**DATA SUPPLIED**
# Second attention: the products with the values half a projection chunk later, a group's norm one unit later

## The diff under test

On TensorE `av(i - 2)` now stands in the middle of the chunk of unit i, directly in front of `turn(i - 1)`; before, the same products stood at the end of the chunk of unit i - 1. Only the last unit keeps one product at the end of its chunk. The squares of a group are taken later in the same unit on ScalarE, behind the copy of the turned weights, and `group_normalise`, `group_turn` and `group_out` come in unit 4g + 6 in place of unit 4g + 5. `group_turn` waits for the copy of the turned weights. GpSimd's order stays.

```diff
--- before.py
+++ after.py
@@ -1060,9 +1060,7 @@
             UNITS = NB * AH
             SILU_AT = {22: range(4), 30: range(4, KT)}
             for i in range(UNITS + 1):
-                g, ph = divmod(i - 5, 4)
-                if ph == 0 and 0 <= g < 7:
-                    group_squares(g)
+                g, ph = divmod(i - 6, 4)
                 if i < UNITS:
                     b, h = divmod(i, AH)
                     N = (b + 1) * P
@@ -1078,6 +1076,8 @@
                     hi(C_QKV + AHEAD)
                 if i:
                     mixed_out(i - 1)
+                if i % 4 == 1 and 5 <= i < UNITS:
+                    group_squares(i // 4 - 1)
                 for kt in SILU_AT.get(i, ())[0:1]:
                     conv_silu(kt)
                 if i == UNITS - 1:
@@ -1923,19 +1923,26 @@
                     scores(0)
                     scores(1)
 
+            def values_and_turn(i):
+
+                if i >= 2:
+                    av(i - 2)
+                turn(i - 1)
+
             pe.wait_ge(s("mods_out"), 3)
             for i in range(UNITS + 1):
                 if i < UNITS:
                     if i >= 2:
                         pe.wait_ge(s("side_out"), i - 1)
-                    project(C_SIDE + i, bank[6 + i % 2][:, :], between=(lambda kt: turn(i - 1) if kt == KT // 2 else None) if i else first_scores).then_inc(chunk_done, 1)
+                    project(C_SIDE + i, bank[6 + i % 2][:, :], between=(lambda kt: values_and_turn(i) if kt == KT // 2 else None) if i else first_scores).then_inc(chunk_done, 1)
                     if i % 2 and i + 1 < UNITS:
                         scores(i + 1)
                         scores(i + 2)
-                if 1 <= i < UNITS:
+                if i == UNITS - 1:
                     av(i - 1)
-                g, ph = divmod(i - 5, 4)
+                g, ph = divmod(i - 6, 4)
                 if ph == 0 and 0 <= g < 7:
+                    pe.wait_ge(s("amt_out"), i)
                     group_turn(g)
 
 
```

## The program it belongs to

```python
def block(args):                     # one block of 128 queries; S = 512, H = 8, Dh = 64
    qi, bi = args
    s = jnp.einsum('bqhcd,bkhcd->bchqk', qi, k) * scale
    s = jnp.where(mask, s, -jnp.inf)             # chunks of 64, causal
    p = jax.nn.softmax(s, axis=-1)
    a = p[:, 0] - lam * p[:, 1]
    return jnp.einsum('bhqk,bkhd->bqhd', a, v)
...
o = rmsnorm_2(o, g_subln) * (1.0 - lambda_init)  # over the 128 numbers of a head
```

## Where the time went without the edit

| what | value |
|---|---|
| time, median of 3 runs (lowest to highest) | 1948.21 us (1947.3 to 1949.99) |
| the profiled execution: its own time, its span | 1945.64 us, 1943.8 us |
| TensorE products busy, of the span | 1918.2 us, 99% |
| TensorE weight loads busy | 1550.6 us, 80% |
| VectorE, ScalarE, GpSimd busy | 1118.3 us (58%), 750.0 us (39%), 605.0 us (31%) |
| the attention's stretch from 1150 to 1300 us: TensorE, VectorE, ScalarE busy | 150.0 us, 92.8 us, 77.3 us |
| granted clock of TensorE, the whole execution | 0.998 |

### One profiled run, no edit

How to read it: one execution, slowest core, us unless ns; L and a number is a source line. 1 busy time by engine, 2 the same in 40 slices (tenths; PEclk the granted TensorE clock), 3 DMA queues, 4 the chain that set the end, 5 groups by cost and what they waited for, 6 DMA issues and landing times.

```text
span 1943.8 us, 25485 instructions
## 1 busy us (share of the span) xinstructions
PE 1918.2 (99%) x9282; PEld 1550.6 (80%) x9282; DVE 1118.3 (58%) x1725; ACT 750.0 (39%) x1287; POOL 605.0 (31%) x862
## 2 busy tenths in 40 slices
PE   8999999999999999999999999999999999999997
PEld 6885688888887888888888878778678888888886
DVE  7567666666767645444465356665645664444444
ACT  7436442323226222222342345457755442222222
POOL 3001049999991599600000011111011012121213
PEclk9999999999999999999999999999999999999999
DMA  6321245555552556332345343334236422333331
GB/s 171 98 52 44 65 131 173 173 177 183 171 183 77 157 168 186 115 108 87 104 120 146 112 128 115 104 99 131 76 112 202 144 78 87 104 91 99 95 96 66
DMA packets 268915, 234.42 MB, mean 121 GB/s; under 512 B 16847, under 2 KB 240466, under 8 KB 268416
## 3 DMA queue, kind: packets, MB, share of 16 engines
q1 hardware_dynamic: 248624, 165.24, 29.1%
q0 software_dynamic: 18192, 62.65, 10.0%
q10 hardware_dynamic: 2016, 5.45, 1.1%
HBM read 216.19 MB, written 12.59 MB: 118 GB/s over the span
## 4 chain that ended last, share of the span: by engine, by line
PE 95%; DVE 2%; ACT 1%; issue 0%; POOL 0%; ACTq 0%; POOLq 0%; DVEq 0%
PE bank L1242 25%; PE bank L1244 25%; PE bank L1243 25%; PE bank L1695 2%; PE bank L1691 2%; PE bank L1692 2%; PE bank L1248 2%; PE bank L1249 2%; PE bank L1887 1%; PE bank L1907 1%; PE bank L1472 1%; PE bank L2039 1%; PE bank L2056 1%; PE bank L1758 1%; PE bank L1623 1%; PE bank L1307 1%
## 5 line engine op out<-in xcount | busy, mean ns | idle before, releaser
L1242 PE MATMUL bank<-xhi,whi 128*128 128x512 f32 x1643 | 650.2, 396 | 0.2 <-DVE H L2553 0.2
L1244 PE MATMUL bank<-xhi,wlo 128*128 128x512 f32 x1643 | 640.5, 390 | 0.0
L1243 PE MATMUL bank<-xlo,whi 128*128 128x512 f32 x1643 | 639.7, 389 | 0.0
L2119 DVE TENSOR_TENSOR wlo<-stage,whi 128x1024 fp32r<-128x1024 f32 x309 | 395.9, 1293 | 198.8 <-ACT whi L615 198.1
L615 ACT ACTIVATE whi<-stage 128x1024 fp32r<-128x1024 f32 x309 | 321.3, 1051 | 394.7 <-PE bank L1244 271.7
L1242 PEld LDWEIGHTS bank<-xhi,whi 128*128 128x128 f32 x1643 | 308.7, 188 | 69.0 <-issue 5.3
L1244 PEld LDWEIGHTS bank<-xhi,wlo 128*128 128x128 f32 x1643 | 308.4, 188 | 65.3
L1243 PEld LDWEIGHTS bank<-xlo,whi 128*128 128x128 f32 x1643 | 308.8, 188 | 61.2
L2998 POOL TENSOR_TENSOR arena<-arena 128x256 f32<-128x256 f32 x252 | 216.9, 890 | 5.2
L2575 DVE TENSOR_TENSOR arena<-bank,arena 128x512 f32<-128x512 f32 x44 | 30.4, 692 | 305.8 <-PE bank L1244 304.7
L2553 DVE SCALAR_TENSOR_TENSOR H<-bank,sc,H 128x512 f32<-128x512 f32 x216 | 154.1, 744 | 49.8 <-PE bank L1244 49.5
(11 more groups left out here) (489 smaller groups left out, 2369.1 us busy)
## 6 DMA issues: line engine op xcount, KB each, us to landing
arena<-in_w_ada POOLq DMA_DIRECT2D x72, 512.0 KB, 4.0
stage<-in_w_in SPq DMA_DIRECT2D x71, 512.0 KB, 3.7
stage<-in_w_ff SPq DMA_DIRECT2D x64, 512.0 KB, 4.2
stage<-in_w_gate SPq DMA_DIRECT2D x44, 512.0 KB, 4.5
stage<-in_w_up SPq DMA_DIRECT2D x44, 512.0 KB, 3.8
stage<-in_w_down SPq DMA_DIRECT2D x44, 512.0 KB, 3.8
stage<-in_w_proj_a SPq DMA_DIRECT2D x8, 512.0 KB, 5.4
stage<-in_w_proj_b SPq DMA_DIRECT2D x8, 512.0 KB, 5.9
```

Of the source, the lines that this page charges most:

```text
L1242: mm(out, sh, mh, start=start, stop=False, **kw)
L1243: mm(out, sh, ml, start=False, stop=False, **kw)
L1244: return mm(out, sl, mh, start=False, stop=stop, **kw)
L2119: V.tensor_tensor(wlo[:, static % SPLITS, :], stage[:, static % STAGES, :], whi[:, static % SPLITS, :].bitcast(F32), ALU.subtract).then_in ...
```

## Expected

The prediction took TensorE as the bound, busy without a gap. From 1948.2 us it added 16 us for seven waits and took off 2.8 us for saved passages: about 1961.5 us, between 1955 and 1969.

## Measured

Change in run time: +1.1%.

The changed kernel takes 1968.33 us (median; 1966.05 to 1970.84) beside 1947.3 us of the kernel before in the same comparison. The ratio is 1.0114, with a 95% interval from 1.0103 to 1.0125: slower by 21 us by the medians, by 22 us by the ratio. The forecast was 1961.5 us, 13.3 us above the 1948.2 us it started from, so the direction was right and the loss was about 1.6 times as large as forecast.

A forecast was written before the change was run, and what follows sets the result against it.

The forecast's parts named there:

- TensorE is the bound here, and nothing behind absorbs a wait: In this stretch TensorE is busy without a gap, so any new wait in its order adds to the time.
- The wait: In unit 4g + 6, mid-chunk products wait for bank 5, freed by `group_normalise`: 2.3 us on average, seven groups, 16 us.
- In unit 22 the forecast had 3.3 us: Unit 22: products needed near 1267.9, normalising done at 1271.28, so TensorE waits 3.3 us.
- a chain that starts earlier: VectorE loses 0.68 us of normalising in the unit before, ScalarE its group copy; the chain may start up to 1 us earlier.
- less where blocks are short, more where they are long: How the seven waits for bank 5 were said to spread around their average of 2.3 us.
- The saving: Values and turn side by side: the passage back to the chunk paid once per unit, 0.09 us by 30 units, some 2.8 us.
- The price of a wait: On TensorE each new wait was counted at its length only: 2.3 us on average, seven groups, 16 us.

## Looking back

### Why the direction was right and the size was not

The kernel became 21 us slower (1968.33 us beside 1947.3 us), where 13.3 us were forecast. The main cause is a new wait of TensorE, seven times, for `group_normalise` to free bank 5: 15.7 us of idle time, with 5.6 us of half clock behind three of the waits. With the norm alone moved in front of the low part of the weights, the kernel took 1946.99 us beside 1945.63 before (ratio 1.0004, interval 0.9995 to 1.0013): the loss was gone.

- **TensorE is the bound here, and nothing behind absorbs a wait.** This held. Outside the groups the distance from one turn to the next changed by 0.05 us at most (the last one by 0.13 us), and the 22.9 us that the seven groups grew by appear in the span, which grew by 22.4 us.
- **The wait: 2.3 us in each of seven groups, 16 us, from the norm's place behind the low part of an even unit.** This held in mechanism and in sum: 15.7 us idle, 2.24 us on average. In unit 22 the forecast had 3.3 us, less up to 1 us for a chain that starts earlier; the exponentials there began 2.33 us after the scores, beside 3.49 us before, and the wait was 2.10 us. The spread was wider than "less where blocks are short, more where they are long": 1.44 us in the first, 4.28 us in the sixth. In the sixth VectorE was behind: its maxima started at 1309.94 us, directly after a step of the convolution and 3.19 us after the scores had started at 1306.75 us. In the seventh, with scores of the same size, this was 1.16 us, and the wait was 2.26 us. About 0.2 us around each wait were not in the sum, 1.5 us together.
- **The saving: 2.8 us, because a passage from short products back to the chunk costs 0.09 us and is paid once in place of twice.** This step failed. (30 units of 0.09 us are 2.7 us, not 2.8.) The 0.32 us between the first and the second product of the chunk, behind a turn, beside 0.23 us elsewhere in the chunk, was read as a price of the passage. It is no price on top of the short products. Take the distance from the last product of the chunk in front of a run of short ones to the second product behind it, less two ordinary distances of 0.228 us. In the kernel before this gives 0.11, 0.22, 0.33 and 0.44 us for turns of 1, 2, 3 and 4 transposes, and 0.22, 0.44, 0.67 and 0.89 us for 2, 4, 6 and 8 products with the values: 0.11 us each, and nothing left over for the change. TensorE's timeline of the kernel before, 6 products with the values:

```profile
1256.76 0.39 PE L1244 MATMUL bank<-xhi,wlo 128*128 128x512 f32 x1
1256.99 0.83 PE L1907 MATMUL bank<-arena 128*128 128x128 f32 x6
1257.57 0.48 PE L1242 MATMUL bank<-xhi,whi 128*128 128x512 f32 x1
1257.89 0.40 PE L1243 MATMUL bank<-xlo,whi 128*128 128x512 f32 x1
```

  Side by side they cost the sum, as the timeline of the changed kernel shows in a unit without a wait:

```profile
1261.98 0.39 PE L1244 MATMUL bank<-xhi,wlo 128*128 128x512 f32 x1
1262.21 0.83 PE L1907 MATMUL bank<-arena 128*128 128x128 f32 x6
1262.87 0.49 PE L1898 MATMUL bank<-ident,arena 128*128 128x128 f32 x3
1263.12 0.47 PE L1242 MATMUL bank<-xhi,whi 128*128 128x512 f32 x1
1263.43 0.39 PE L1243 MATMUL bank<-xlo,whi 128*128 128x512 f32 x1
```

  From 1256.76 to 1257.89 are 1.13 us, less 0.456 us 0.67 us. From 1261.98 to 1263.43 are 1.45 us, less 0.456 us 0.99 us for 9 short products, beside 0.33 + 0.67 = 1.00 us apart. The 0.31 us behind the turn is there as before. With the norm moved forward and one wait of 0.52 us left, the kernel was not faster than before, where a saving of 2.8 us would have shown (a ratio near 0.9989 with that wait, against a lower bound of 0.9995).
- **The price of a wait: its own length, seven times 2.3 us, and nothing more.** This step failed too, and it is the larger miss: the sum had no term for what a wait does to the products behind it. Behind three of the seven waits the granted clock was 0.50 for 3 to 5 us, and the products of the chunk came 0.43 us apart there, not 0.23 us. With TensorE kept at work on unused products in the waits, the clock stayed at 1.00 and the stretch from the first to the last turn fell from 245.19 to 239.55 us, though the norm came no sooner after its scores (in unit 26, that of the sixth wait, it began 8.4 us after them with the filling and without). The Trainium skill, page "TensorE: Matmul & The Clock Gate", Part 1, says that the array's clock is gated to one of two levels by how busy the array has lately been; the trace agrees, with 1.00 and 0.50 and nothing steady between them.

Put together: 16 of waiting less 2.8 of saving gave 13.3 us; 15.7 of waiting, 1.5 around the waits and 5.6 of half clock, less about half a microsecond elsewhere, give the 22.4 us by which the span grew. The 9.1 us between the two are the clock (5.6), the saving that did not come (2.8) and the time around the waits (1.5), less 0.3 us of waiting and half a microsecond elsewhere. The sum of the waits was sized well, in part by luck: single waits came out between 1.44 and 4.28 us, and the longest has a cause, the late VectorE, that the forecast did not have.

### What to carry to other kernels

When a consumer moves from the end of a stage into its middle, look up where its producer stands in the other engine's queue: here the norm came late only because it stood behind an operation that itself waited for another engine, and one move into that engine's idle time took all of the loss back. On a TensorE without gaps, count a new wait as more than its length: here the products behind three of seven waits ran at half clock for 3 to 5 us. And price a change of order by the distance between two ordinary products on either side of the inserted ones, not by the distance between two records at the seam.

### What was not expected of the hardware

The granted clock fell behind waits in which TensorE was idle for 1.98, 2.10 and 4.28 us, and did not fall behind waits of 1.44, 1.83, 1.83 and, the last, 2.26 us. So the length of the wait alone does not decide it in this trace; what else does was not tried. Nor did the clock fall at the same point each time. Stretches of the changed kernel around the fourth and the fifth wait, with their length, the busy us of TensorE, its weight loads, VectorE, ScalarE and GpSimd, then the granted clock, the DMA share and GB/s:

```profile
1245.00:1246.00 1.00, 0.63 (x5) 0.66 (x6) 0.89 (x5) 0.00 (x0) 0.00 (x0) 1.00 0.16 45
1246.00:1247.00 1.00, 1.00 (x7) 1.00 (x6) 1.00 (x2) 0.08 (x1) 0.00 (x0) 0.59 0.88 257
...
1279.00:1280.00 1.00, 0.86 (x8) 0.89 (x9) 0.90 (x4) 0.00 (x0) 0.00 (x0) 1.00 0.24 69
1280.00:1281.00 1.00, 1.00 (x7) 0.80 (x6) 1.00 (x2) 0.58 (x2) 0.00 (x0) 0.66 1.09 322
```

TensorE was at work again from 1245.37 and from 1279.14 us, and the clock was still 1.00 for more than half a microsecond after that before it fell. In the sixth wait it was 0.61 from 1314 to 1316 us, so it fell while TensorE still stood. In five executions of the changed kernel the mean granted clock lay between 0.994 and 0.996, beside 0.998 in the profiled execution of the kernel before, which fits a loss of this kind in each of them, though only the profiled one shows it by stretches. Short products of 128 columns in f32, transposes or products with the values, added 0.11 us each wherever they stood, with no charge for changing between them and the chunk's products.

**WORK INSTRUCTIONS**
Work out how many lines in the records above contain the word "under". State only that number.

**ANSWER**
2